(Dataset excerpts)
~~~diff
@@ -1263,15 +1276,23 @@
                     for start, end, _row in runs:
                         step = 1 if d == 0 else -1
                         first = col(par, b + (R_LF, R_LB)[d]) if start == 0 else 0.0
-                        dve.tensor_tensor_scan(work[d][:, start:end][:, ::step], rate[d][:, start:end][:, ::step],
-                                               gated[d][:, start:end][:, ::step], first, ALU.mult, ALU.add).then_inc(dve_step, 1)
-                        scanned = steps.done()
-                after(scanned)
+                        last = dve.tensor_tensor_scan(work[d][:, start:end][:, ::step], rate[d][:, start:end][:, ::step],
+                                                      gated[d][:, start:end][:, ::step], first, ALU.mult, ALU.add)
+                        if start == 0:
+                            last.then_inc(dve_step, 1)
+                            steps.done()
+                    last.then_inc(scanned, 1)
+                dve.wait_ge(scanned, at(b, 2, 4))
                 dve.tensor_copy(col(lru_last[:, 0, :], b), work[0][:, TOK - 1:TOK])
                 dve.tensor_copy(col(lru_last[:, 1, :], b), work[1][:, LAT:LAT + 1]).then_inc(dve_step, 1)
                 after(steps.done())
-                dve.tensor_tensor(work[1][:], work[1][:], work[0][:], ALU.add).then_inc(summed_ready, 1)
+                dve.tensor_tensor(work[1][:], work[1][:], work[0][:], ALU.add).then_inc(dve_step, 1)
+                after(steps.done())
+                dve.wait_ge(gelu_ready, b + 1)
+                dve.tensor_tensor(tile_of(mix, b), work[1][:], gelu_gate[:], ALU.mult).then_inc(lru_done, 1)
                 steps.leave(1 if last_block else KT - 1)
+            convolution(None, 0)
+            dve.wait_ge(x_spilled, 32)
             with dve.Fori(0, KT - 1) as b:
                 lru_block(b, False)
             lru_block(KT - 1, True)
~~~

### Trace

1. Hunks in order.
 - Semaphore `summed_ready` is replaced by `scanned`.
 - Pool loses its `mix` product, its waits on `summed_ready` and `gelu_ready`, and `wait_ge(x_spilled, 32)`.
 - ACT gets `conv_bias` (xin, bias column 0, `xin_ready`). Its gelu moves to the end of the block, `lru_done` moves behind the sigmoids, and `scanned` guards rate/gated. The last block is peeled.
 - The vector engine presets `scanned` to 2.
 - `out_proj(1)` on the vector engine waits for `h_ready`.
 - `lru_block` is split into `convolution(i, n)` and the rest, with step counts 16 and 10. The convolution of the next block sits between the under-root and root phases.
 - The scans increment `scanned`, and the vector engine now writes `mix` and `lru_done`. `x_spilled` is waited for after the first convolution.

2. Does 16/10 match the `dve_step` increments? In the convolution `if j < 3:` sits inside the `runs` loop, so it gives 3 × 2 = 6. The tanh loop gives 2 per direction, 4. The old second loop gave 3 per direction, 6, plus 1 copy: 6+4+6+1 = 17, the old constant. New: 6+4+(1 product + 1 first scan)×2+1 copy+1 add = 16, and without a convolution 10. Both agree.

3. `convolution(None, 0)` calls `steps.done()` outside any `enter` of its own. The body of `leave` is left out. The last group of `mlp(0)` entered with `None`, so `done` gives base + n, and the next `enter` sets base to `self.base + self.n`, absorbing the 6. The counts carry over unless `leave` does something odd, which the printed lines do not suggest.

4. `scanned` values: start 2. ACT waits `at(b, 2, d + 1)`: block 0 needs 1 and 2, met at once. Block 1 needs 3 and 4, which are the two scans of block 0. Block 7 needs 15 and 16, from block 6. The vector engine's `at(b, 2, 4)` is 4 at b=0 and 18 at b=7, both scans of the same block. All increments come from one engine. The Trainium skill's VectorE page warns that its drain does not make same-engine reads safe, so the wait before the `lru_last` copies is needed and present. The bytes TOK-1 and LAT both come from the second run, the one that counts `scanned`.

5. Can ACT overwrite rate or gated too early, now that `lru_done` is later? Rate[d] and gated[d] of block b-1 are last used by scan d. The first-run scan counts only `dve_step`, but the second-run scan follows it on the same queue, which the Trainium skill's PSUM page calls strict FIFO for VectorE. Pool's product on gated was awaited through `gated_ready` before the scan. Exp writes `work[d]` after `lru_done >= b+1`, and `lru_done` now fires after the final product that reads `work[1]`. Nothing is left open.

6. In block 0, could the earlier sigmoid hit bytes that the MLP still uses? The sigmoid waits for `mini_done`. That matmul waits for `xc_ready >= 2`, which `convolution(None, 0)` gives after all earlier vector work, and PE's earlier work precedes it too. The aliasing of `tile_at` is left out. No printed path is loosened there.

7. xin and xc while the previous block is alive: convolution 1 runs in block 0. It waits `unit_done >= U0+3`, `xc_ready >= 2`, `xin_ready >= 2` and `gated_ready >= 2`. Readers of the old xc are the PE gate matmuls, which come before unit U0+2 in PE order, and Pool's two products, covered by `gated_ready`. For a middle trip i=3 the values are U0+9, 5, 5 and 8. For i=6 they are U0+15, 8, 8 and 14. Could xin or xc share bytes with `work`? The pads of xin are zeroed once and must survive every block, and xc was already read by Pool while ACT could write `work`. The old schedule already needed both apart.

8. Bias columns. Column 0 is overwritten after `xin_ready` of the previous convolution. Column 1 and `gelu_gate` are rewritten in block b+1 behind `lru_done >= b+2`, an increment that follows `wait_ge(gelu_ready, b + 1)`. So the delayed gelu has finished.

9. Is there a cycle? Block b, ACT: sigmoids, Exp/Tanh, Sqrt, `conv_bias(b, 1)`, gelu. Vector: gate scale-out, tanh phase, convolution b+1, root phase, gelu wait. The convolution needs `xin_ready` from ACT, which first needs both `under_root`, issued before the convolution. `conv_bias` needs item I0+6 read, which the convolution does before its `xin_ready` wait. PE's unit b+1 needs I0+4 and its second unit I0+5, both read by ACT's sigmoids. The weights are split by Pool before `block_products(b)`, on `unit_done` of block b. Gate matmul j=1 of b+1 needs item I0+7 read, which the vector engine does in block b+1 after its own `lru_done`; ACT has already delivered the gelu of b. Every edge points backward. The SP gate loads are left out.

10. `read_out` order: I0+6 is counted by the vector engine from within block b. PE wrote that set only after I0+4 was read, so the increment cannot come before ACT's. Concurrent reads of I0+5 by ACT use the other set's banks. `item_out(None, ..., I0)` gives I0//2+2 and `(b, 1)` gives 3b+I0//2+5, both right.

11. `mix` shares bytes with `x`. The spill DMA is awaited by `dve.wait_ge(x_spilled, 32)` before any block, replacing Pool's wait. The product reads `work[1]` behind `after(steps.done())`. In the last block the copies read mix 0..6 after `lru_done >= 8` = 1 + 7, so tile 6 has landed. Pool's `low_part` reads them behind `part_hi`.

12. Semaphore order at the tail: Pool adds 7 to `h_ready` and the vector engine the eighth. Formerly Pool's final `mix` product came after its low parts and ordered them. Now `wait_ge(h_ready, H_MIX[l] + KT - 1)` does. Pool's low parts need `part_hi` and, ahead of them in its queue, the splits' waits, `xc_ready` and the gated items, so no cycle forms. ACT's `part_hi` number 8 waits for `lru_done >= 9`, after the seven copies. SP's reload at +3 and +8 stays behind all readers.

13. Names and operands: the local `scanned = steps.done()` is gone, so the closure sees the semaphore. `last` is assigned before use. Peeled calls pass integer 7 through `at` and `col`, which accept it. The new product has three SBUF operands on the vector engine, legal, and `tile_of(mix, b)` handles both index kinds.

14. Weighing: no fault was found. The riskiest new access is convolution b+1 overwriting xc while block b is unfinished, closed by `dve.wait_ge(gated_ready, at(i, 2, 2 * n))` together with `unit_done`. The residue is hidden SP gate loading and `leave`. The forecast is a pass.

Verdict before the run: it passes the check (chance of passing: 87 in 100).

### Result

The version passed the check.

What the exercise asks: The line containing "Verdict before the" and every line after it, through the end of the records above: output exactly those, and nothing else.

Solution for this task:
Verdict before the run: it passes the check (chance of passing: 87 in 100).

### Result

The version passed the check.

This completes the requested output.